REQUIRED WORK: Where does the string "shows" appear in the records? Copy every line that contains it.

(Stored data)

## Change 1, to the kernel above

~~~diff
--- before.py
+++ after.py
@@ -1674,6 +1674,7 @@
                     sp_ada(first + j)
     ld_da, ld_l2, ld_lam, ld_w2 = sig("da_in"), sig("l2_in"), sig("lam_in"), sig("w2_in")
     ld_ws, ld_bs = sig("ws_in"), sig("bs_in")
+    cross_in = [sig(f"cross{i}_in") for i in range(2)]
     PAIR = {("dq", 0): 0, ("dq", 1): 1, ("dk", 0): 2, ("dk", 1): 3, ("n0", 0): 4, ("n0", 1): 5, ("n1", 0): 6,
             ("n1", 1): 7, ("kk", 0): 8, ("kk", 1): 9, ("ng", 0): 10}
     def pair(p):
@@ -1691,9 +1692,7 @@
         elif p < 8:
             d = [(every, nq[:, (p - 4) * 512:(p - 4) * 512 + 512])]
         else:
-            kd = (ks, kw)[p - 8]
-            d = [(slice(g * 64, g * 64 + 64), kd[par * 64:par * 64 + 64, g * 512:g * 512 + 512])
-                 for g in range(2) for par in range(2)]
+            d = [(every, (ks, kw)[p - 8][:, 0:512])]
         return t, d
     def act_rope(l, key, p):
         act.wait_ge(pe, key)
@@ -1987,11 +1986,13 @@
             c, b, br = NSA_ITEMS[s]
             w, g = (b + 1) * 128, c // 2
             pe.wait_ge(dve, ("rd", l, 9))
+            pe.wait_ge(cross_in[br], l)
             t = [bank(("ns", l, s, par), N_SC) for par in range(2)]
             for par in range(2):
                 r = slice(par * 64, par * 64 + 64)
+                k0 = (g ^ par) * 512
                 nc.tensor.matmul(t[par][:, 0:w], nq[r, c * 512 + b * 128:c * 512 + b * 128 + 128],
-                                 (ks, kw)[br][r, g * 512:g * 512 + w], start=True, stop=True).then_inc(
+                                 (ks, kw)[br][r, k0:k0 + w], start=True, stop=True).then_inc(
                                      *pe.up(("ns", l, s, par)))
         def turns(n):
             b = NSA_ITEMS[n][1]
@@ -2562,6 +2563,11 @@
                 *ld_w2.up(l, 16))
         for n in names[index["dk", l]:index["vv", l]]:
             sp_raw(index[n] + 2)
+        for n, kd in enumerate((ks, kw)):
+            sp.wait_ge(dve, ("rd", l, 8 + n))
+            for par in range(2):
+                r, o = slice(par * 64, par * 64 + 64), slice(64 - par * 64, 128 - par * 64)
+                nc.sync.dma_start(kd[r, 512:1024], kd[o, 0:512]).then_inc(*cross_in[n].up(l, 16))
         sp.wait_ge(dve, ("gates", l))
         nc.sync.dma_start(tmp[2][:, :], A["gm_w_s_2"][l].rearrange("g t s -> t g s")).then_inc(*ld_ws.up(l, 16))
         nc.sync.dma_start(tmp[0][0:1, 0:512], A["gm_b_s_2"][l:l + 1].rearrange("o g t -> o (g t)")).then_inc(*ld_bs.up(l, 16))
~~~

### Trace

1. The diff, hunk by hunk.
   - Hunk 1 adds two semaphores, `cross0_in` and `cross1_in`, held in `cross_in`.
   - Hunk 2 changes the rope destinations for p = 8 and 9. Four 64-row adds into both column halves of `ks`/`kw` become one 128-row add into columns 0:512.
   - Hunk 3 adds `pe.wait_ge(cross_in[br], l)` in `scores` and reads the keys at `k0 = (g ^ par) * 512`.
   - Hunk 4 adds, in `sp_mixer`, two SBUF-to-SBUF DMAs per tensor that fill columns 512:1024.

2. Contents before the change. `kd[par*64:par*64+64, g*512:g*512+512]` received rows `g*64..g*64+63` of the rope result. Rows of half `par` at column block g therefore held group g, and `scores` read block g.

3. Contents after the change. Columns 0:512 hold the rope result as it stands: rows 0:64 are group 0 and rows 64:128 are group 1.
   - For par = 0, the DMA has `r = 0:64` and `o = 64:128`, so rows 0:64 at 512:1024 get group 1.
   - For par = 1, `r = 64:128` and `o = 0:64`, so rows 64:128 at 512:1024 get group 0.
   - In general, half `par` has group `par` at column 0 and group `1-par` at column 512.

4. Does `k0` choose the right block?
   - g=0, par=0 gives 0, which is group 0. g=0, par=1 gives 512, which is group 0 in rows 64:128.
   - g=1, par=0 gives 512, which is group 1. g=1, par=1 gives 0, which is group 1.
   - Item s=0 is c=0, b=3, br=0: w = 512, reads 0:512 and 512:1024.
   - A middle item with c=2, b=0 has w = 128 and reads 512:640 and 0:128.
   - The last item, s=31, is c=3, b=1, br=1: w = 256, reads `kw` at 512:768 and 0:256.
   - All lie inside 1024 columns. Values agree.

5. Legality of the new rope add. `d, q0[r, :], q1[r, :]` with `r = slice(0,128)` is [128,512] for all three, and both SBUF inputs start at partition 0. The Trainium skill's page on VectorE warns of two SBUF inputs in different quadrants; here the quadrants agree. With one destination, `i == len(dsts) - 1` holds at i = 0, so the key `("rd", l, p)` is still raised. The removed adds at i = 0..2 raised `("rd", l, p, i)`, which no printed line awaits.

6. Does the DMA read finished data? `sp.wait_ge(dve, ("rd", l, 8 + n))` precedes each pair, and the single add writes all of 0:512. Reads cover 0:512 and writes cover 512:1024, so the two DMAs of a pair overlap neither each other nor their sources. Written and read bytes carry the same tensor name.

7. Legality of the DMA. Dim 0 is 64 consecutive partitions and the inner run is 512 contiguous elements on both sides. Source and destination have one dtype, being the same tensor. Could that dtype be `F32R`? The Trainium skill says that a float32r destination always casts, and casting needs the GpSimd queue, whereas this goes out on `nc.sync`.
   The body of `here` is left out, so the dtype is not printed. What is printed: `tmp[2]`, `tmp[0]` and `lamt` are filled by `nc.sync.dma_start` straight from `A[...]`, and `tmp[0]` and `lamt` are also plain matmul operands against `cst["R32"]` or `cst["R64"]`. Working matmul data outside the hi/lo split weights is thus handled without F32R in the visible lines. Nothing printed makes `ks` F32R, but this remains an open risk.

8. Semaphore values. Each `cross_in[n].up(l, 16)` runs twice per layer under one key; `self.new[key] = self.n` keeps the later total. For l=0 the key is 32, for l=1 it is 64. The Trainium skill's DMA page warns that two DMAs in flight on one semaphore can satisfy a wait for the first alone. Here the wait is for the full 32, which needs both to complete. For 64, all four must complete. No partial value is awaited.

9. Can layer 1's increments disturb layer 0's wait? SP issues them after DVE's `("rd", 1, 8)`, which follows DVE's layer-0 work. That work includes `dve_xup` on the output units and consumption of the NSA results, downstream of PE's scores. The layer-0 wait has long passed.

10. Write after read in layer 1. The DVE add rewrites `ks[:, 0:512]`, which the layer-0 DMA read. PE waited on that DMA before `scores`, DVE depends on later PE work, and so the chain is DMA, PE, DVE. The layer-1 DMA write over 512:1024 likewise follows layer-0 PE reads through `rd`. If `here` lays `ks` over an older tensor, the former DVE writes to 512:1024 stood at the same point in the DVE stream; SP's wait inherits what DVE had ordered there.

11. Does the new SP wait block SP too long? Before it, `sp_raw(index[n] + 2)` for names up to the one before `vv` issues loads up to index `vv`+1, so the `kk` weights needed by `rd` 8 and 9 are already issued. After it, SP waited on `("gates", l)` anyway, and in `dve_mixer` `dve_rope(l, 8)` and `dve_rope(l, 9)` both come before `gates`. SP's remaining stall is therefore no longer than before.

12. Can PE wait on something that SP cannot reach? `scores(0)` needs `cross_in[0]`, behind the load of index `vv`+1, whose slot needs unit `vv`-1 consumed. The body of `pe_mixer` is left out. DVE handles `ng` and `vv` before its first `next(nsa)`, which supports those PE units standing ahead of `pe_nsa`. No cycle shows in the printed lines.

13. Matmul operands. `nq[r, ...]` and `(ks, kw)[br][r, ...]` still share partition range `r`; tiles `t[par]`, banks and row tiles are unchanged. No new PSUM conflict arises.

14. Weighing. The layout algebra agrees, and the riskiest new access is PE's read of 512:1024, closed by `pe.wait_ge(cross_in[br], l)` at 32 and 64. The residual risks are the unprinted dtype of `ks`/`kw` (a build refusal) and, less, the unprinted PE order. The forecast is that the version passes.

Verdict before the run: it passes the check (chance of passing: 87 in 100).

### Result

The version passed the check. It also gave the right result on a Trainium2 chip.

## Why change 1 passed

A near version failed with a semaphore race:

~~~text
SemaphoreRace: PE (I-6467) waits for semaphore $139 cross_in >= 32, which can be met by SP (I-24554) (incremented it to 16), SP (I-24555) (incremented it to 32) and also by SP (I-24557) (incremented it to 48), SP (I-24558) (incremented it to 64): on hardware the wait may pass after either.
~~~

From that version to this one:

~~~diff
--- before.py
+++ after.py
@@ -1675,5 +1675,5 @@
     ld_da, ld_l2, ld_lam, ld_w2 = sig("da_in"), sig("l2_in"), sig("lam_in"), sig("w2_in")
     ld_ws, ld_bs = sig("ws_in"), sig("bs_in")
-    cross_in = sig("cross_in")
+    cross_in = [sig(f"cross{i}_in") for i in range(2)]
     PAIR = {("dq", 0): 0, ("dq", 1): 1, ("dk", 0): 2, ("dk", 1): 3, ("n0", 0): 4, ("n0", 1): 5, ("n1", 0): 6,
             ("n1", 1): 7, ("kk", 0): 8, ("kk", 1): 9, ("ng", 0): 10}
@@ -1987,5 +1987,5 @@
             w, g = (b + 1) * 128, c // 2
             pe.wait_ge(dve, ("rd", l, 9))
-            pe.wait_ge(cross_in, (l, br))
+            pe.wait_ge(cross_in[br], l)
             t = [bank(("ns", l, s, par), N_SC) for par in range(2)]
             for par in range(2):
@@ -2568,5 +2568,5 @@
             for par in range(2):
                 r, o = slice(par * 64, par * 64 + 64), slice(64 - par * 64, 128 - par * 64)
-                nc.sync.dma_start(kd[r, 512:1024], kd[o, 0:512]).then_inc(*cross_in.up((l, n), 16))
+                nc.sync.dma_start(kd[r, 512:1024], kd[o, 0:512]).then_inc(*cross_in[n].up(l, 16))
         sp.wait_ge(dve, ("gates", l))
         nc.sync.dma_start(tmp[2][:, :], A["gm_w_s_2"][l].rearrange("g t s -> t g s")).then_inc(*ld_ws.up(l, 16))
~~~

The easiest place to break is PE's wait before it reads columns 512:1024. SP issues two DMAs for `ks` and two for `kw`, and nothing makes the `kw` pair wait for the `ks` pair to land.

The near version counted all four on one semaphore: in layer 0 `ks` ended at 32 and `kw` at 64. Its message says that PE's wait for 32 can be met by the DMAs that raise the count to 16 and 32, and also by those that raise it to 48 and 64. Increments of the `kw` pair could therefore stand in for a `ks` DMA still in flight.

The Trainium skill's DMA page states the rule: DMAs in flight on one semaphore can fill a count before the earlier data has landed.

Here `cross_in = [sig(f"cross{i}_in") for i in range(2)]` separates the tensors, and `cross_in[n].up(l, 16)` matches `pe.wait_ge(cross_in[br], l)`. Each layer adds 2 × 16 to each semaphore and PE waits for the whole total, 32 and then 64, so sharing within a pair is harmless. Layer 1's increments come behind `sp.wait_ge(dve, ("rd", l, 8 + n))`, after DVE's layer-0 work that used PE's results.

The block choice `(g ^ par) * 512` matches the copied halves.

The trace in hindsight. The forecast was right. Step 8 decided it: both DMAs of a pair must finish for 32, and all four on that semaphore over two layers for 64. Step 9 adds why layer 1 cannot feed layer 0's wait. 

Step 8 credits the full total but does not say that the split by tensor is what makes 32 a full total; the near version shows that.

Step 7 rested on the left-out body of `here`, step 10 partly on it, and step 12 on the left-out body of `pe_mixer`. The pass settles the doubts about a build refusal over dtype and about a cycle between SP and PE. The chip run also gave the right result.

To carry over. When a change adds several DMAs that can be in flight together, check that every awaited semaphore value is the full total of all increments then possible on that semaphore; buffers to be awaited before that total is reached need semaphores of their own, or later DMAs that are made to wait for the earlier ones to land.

RESPONSE TO THE TASK:
12. Can PE wait on something that SP cannot reach? `scores(0)` needs `cross_in[0]`, behind the load of index `vv`+1, whose slot needs unit `vv`-1 consumed. The body of `pe_mixer` is left out. DVE handles `ng` and `vv` before its first `next(nsa)`, which supports those PE units standing ahead of `pe_nsa`. No cycle shows in the printed lines.
Step 8 credits the full total but does not say that the split by tensor is what makes 32 a full total; the near version shows that.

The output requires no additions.